• _The task_: Print nothing but the lines below starting at the line that holds "One part of" and ending at the line that holds "went opposite ways.", including both, each exactly as written.

• _The data_:
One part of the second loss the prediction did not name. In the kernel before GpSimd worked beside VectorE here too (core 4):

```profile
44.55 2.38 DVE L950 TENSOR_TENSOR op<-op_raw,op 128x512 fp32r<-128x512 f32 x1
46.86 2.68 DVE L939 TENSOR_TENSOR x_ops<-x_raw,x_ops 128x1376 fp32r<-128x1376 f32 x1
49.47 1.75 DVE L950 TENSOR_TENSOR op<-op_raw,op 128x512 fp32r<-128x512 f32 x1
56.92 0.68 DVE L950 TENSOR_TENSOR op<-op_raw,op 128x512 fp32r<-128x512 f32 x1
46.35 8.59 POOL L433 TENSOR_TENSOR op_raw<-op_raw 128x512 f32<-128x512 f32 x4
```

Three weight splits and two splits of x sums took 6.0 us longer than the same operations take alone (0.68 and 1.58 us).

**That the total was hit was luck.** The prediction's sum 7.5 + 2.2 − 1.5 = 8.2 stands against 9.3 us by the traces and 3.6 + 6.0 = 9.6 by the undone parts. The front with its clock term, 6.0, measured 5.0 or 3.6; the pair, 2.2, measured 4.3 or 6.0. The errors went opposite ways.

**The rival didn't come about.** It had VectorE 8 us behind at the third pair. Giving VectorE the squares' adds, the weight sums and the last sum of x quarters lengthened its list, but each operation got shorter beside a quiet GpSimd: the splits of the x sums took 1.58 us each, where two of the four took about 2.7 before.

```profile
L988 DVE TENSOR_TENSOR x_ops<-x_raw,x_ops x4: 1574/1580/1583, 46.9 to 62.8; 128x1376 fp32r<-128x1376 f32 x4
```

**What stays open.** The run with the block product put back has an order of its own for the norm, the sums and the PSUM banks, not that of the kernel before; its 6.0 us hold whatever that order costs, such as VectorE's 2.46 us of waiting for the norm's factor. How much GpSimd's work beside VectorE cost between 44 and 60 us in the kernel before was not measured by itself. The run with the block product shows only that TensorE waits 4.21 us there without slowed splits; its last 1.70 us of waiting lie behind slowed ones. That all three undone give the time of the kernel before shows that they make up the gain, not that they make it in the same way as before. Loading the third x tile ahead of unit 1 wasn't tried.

==

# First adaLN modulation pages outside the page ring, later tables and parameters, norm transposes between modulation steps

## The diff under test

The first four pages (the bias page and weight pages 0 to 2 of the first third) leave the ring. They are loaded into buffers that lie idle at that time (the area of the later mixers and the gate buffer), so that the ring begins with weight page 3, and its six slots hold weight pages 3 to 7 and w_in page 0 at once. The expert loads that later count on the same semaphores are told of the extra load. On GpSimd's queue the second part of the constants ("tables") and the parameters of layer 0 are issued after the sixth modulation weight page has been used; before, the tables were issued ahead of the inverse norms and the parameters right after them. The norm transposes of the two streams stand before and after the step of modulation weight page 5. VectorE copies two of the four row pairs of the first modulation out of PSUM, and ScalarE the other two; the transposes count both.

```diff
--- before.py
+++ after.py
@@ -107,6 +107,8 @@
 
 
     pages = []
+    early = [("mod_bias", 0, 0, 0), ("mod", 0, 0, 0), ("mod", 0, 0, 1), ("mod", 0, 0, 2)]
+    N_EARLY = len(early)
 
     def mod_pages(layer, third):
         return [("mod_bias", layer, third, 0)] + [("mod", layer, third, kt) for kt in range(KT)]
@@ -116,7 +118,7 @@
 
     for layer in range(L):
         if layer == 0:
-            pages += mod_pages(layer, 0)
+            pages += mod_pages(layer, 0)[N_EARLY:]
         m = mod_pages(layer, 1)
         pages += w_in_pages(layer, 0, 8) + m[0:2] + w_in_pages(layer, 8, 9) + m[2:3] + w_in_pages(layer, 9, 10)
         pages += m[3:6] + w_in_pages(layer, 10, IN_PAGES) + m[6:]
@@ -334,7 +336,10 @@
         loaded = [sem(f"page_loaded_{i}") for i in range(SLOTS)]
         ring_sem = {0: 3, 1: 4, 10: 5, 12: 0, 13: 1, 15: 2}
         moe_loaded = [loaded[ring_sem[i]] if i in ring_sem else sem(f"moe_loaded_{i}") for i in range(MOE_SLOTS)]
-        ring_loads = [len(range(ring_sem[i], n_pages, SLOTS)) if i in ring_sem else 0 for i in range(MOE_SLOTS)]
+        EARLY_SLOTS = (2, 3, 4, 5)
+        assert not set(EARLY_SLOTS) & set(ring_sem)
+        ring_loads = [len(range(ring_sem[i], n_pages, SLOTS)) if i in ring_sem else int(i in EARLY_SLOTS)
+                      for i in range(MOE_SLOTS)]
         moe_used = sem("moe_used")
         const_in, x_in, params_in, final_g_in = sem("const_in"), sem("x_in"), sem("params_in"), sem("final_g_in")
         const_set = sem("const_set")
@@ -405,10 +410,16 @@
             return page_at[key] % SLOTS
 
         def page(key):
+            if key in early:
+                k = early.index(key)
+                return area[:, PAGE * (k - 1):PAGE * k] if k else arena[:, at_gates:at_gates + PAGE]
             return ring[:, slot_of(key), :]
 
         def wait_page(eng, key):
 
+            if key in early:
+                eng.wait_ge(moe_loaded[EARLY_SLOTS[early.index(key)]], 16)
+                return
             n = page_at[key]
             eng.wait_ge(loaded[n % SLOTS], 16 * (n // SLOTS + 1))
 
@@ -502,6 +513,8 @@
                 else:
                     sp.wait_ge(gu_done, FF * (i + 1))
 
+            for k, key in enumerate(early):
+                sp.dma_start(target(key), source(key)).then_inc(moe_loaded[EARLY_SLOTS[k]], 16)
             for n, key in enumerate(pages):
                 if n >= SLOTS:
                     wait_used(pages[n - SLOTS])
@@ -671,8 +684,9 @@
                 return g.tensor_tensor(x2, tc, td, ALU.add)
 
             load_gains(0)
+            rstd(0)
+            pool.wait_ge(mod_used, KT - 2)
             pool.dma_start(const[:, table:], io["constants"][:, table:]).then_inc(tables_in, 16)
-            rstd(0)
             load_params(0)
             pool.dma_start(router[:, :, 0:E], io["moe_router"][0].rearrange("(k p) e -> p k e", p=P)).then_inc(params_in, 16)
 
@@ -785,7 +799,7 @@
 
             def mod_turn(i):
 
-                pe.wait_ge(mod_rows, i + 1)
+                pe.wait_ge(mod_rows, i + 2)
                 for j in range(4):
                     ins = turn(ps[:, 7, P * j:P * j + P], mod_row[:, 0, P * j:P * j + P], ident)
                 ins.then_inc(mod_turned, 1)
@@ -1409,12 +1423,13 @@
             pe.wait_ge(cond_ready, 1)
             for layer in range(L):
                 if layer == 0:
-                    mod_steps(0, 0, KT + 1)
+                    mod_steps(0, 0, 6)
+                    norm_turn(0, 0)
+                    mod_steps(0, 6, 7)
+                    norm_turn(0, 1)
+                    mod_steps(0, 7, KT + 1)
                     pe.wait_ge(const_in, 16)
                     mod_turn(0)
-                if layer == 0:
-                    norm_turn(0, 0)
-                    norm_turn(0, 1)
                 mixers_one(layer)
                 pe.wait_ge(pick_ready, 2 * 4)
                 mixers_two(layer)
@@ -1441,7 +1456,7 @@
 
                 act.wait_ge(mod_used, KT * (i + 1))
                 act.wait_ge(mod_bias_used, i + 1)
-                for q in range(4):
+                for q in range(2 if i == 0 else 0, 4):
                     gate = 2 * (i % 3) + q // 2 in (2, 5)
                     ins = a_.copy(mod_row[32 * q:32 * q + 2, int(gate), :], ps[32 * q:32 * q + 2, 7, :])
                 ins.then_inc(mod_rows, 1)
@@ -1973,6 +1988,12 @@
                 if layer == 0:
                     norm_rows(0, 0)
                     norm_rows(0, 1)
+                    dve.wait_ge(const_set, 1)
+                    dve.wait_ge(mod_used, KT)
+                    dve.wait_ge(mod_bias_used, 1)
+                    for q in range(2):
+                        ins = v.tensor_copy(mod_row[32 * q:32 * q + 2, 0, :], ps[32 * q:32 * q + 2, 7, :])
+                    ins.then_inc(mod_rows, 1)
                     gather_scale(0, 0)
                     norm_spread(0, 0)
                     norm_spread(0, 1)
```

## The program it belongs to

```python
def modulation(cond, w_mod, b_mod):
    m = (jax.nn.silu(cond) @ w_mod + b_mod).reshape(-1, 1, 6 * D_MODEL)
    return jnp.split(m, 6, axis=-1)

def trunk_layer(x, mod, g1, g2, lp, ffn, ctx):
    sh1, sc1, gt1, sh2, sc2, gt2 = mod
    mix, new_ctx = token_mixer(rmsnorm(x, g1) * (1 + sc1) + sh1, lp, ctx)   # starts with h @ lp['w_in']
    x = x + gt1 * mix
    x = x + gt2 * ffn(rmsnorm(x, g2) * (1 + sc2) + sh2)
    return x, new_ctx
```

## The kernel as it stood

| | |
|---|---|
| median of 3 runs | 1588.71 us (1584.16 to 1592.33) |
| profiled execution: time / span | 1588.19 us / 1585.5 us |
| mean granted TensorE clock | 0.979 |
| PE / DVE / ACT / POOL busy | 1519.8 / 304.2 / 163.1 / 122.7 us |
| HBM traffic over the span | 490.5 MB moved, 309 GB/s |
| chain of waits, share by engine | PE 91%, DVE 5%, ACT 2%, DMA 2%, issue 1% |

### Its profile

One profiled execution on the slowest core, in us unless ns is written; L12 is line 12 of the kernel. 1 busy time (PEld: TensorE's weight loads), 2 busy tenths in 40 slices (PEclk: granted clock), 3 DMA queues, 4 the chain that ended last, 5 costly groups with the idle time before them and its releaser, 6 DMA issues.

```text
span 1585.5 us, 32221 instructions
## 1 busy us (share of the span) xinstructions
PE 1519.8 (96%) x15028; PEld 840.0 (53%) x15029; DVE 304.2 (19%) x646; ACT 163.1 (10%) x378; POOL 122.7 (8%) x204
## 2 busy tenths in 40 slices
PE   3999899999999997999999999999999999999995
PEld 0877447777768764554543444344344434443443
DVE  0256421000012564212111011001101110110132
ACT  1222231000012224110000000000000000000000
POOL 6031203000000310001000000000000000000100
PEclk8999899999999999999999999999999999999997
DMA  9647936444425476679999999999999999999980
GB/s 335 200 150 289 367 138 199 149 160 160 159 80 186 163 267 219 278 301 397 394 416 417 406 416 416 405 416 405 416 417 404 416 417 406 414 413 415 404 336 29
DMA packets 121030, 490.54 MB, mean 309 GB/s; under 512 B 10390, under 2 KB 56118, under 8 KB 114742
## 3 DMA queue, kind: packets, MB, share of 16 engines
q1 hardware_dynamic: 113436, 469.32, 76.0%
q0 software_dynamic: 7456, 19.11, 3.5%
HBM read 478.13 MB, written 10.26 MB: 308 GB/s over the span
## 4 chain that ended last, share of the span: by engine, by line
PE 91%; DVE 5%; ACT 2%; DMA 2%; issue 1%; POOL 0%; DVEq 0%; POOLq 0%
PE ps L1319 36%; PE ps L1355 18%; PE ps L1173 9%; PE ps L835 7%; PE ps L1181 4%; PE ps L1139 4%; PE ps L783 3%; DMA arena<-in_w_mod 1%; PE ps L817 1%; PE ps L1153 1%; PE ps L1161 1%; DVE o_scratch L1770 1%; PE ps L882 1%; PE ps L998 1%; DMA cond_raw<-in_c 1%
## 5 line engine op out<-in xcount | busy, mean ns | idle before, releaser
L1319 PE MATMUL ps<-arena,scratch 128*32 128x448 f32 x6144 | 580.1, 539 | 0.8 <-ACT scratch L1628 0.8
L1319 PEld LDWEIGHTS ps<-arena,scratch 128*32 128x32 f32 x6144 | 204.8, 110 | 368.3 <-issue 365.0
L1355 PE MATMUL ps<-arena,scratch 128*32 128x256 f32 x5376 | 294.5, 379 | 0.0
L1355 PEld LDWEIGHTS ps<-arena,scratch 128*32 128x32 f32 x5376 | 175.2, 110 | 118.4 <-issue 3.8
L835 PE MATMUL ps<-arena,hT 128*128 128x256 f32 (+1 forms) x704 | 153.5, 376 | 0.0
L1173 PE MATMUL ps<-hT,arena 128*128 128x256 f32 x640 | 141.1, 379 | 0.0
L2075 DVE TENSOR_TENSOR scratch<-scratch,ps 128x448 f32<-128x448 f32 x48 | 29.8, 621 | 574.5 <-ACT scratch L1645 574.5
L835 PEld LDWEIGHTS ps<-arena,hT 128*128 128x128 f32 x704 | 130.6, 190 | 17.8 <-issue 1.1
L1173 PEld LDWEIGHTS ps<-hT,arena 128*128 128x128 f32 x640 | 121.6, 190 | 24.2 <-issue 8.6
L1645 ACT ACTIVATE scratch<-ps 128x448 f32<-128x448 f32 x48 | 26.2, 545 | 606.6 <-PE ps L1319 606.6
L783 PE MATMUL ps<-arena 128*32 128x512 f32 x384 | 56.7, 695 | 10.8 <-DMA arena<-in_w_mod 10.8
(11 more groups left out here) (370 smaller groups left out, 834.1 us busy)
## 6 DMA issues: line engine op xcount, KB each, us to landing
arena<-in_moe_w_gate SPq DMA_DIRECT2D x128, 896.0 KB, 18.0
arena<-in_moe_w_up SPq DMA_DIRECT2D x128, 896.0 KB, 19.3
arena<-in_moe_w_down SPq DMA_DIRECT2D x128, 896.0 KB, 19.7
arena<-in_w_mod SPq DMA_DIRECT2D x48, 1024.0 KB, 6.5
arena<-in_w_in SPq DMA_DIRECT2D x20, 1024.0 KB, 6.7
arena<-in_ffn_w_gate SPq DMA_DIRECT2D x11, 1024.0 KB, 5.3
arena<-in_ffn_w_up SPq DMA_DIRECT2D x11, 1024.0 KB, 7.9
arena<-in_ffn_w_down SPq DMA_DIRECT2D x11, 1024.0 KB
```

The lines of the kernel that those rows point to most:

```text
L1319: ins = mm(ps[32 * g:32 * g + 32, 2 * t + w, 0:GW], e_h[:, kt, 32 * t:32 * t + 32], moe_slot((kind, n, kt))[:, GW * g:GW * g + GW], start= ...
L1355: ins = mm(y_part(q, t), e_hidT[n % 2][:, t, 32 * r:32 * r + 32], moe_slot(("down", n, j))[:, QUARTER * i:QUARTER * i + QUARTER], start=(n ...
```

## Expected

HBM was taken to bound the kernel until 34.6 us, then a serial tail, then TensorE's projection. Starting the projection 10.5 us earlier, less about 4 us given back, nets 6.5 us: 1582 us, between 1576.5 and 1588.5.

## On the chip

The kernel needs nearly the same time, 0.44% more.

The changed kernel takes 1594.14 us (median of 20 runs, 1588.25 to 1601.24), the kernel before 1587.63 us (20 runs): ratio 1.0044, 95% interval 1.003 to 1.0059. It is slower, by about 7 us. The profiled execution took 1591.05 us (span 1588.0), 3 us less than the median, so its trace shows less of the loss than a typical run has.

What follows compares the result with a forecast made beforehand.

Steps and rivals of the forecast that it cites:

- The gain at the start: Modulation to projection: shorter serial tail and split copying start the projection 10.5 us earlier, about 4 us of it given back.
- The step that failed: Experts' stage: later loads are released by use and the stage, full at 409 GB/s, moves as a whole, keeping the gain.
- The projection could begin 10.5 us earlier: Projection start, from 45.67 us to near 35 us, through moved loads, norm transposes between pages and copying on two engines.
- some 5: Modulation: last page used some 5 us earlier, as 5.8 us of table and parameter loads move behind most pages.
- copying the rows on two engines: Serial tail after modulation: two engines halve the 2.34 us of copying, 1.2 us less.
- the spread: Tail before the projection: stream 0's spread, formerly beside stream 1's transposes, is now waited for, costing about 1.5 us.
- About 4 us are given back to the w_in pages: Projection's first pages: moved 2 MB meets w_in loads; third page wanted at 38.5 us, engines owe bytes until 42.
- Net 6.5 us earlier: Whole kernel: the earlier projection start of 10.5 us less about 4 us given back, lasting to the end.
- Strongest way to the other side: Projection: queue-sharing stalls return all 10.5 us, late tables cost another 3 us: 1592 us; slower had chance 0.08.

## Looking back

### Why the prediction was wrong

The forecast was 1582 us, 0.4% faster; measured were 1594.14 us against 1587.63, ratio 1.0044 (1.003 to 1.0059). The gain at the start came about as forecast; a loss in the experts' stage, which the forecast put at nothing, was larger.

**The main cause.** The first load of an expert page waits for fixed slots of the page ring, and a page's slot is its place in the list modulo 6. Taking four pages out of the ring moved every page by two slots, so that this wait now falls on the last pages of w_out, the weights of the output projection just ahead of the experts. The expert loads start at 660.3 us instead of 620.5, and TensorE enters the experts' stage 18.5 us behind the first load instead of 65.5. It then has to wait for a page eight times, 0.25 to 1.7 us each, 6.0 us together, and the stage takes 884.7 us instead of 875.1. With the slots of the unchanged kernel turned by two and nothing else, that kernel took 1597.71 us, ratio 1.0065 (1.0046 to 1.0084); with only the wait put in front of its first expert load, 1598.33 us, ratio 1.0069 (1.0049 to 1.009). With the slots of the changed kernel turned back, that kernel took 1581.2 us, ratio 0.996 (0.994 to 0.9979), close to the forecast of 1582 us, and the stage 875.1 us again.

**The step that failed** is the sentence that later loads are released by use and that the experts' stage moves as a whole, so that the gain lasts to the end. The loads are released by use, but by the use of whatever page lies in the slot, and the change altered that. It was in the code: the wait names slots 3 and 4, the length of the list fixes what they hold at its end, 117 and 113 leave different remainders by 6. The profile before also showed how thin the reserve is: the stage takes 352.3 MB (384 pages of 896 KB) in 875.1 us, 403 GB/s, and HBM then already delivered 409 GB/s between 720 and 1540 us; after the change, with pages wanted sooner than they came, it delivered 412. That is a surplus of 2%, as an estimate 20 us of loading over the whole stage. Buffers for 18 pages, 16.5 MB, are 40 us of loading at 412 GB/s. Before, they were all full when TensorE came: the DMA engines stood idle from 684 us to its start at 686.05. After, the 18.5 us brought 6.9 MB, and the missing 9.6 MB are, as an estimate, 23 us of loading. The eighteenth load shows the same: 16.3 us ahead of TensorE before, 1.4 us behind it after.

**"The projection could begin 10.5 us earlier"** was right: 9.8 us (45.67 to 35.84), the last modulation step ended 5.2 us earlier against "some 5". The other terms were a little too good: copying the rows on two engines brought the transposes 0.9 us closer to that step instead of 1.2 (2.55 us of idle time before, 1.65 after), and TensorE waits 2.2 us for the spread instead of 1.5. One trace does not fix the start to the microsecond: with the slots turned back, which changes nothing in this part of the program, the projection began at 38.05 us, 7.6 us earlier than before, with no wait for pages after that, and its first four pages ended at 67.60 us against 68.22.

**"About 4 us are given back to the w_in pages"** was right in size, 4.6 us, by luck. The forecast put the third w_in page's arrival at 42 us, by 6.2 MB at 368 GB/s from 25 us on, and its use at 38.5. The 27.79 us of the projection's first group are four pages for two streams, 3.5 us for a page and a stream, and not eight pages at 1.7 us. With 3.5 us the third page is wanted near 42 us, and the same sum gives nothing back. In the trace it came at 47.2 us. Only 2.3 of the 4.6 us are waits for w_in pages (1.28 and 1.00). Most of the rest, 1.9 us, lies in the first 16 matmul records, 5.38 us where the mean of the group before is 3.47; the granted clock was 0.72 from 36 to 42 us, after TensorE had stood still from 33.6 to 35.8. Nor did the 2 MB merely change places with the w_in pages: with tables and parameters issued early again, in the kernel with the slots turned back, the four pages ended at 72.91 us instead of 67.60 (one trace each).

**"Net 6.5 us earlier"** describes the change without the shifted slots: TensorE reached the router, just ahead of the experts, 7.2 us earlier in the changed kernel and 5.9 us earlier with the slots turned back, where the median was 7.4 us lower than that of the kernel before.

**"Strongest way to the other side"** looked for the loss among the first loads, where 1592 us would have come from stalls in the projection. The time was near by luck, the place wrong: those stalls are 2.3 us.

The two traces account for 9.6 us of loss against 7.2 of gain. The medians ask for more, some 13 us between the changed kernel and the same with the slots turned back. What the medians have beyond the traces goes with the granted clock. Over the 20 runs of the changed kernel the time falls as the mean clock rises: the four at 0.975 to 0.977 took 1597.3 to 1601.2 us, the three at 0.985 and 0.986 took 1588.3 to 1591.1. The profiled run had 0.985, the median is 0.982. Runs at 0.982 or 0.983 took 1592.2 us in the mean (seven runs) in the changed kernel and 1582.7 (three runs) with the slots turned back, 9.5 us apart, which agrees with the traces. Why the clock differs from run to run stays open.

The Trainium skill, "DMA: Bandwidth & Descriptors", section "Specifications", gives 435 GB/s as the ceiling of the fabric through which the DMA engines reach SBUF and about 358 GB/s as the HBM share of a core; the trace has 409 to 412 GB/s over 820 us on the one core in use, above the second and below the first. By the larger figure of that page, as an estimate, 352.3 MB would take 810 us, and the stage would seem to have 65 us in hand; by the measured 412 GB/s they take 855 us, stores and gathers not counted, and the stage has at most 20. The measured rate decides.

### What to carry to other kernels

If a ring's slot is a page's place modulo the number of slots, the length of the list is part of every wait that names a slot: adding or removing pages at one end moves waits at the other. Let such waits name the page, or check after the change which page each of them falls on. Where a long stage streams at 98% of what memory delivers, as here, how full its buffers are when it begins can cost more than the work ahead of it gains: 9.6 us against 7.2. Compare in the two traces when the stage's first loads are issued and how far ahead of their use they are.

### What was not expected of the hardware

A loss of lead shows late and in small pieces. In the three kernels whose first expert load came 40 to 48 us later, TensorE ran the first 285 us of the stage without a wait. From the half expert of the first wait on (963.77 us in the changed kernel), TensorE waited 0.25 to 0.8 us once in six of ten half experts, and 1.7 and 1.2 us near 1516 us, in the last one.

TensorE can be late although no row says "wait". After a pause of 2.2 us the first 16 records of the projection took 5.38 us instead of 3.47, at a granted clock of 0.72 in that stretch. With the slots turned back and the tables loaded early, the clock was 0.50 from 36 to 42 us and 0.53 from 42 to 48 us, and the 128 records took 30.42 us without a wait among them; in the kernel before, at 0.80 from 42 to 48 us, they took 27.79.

• _Answer section_:
One part of the second loss the prediction did not name. In the kernel before GpSimd worked beside VectorE here too (core 4):

```profile
44.55 2.38 DVE L950 TENSOR_TENSOR op<-op_raw,op 128x512 fp32r<-128x512 f32 x1
46.86 2.68 DVE L939 TENSOR_TENSOR x_ops<-x_raw,x_ops 128x1376 fp32r<-128x1376 f32 x1
49.47 1.75 DVE L950 TENSOR_TENSOR op<-op_raw,op 128x512 fp32r<-128x512 f32 x1
56.92 0.68 DVE L950 TENSOR_TENSOR op<-op_raw,op 128x512 fp32r<-128x512 f32 x1
46.35 8.59 POOL L433 TENSOR_TENSOR op_raw<-op_raw 128x512 f32<-128x512 f32 x4
```

Three weight splits and two splits of x sums took 6.0 us longer than the same operations take alone (0.68 and 1.58 us).

**That the total was hit was luck.** The prediction's sum 7.5 + 2.2 − 1.5 = 8.2 stands against 9.3 us by the traces and 3.6 + 6.0 = 9.6 by the undone parts. The front with its clock term, 6.0, measured 5.0 or 3.6; the pair, 2.2, measured 4.3 or 6.0. The errors went opposite ways.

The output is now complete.